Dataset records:
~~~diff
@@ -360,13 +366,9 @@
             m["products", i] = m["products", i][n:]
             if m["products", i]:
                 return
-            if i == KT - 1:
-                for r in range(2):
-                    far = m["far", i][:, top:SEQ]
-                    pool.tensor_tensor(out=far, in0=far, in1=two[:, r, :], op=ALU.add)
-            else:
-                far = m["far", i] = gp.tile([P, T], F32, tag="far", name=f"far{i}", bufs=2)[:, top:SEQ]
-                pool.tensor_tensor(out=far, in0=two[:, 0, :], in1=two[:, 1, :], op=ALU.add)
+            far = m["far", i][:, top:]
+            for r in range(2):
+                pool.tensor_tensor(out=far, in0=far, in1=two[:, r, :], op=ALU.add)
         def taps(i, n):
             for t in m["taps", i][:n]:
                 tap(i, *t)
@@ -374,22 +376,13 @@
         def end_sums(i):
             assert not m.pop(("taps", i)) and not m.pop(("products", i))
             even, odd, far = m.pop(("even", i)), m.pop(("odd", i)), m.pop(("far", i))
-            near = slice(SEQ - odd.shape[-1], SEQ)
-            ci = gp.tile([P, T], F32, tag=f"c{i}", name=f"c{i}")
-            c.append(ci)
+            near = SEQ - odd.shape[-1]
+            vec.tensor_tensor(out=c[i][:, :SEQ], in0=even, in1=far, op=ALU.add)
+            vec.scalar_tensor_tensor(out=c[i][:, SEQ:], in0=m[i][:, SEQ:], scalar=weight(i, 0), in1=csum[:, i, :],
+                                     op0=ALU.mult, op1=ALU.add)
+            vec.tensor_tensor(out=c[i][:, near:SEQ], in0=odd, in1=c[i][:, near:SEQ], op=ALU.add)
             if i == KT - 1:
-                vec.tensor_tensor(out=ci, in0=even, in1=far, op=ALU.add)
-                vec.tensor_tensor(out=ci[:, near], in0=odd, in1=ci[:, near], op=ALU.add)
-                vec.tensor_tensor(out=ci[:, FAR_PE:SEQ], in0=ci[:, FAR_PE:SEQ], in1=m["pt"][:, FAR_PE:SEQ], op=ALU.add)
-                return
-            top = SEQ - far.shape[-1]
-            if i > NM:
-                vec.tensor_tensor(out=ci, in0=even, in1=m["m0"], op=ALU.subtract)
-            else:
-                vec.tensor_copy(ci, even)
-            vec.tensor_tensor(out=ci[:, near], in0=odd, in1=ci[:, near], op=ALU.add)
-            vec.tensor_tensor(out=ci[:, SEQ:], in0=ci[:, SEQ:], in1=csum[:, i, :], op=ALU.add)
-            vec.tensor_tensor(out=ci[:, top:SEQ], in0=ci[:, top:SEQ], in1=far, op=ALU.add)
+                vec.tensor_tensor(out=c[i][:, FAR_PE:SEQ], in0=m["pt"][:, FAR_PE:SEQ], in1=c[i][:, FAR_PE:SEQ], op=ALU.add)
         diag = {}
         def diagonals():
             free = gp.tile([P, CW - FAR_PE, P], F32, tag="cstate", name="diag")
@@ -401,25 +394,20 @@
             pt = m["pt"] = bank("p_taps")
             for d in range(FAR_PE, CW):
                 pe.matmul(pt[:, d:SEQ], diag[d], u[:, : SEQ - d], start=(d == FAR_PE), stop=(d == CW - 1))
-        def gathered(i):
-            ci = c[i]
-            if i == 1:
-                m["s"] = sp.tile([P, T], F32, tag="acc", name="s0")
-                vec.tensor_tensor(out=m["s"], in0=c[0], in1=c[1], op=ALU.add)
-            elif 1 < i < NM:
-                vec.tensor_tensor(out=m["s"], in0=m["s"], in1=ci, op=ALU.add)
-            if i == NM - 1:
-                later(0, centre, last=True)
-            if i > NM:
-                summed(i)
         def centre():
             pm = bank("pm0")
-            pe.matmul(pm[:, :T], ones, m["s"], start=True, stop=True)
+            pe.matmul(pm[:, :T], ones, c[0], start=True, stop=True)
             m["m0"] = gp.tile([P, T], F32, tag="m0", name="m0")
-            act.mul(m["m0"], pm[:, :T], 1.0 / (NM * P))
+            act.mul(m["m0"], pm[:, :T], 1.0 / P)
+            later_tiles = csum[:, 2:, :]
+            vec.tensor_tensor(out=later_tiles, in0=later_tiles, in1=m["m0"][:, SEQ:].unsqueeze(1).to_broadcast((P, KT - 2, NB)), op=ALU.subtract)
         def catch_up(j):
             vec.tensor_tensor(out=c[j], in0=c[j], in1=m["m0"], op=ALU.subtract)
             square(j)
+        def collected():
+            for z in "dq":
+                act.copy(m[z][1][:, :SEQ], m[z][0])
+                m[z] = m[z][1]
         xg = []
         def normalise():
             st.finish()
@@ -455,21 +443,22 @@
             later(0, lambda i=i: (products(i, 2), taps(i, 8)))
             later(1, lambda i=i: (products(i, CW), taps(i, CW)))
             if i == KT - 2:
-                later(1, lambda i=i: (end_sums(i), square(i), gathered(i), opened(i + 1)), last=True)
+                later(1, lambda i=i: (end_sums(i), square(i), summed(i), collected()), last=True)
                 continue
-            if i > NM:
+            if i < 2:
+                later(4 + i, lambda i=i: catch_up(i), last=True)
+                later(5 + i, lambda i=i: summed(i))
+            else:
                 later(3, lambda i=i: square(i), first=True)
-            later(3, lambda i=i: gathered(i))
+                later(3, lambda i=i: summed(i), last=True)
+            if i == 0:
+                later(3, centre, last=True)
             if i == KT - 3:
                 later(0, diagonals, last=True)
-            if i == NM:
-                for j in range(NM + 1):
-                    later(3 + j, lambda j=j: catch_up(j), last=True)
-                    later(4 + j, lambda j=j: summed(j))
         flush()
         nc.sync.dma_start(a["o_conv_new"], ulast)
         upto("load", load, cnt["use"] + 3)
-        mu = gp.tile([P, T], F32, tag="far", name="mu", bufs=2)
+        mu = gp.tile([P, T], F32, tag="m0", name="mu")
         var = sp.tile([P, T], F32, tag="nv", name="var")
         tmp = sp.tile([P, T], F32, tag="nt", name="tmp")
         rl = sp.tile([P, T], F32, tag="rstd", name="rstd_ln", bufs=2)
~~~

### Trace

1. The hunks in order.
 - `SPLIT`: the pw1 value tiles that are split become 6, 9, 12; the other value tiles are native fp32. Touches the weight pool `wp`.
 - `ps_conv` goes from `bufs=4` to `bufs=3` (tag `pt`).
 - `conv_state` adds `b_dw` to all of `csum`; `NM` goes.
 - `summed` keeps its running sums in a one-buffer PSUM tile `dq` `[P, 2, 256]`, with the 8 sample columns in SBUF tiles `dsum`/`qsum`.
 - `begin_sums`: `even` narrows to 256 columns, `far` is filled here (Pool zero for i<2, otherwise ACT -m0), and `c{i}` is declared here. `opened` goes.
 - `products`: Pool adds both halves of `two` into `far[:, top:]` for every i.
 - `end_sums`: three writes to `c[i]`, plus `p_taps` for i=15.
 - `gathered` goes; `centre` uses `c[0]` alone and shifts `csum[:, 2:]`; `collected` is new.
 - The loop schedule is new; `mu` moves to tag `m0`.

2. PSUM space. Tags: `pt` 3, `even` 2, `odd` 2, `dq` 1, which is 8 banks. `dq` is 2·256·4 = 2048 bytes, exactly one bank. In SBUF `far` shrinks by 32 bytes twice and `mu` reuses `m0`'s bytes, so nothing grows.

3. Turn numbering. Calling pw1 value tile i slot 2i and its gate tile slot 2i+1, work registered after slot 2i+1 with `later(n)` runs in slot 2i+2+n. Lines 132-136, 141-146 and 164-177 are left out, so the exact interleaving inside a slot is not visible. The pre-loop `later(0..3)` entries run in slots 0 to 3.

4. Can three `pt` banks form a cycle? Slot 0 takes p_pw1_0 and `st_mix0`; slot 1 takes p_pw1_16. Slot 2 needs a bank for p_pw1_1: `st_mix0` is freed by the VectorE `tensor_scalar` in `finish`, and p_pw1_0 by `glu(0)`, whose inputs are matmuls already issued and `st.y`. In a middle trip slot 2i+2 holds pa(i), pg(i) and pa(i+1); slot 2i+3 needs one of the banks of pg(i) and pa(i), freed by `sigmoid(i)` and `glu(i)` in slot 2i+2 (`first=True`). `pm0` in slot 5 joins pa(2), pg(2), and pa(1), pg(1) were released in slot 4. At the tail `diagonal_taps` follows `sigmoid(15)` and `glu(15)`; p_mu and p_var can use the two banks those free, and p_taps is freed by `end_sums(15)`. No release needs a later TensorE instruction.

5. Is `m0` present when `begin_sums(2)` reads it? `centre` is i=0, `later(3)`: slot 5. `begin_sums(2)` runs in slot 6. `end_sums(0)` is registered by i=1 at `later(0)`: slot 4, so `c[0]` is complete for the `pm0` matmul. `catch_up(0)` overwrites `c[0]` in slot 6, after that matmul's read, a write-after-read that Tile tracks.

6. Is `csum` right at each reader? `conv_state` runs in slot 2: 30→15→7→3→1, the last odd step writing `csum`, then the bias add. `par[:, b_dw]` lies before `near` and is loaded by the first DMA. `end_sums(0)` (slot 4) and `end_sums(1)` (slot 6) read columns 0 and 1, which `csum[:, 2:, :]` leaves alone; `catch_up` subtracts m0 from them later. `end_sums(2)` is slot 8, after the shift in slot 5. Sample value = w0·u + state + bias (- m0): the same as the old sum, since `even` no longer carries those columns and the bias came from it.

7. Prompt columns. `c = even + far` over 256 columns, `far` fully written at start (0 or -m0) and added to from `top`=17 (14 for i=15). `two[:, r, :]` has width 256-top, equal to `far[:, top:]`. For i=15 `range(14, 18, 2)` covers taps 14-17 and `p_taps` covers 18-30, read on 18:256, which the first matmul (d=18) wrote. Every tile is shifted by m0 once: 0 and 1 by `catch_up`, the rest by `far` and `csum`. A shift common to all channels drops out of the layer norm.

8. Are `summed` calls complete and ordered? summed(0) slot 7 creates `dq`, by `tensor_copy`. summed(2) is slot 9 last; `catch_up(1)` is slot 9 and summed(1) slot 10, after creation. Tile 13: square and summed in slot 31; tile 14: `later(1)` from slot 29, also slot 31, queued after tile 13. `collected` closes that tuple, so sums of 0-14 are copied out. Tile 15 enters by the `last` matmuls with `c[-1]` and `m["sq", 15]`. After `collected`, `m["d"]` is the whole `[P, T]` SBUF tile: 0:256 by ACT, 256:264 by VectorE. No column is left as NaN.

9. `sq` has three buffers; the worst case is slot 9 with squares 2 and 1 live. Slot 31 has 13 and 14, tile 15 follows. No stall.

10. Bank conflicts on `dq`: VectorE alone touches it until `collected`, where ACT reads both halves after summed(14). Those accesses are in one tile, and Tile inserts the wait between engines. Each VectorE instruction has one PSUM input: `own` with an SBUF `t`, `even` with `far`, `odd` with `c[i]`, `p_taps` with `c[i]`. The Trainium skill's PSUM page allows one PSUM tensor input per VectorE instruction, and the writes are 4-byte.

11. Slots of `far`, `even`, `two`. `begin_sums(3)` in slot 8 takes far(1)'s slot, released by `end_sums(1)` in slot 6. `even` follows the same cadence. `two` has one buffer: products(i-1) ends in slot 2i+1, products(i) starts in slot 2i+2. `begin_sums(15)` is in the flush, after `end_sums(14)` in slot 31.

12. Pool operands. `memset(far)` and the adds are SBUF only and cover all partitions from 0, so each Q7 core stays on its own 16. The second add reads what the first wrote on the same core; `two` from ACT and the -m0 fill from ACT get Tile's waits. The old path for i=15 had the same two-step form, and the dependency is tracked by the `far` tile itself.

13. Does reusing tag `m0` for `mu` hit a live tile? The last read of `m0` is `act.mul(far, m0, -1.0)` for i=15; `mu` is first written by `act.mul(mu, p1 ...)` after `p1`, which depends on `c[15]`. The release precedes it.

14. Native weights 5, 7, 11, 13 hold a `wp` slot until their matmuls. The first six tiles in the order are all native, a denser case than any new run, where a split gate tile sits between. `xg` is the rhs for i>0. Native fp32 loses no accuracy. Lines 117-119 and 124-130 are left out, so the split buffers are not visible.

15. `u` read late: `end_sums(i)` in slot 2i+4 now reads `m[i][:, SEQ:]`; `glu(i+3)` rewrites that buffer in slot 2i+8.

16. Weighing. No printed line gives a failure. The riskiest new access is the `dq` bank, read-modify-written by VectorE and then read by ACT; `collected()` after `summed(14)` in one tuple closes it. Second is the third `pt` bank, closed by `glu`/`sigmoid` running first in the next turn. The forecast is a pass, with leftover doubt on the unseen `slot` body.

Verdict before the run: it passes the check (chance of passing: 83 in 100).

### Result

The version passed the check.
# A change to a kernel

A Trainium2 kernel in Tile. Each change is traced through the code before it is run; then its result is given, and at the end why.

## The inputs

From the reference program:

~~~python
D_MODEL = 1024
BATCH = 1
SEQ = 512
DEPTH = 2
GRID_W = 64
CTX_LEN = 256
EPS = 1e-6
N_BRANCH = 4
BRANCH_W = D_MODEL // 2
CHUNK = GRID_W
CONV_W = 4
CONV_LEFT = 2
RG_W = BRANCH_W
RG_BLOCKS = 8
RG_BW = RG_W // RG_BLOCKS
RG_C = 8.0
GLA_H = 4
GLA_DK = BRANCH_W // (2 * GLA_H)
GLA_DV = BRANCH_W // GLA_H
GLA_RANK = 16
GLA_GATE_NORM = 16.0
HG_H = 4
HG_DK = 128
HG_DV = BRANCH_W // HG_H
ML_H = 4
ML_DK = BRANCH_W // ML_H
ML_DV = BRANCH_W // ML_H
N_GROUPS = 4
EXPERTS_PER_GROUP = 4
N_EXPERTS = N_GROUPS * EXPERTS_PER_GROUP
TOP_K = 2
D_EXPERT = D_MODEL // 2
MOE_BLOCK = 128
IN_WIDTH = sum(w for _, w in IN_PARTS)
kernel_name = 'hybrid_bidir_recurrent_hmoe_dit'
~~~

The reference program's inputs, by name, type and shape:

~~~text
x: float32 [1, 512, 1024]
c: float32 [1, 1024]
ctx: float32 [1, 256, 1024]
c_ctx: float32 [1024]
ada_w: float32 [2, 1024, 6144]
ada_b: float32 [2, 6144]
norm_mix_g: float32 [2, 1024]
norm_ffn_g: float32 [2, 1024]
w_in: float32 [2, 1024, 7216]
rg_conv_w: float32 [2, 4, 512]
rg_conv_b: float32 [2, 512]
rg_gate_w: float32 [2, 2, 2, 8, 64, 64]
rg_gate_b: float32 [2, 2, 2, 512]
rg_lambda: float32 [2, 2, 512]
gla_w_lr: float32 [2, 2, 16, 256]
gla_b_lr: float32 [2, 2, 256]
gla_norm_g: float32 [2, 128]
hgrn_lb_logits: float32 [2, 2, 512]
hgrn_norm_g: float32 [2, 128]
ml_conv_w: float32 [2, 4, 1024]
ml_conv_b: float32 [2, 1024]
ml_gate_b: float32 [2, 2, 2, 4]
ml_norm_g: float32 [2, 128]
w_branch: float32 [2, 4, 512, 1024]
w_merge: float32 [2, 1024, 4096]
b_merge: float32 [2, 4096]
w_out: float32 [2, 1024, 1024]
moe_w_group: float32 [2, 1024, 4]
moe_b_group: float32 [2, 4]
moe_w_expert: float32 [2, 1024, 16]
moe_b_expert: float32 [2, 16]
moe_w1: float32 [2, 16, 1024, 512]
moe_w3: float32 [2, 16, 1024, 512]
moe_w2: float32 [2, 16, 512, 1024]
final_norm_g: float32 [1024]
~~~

# Exercise directions
Only the lines above starting at the one containing "narrows to 256" and ending at the one containing "alone and shifts", both included, are to be returned, exactly as they read.

# Answer to this problem
 - `begin_sums`: `even` narrows to 256 columns, `far` is filled here (Pool zero for i<2, otherwise ACT -m0), and `c{i}` is declared here. `opened` goes.
 - `products`: Pool adds both halves of `two` into `far[:, top:]` for every i.
 - `end_sums`: three writes to `c[i]`, plus `p_taps` for i=15.
 - `gathered` goes; `centre` uses `c[0]` alone and shifts `csum[:, 2:]`; `collected` is new.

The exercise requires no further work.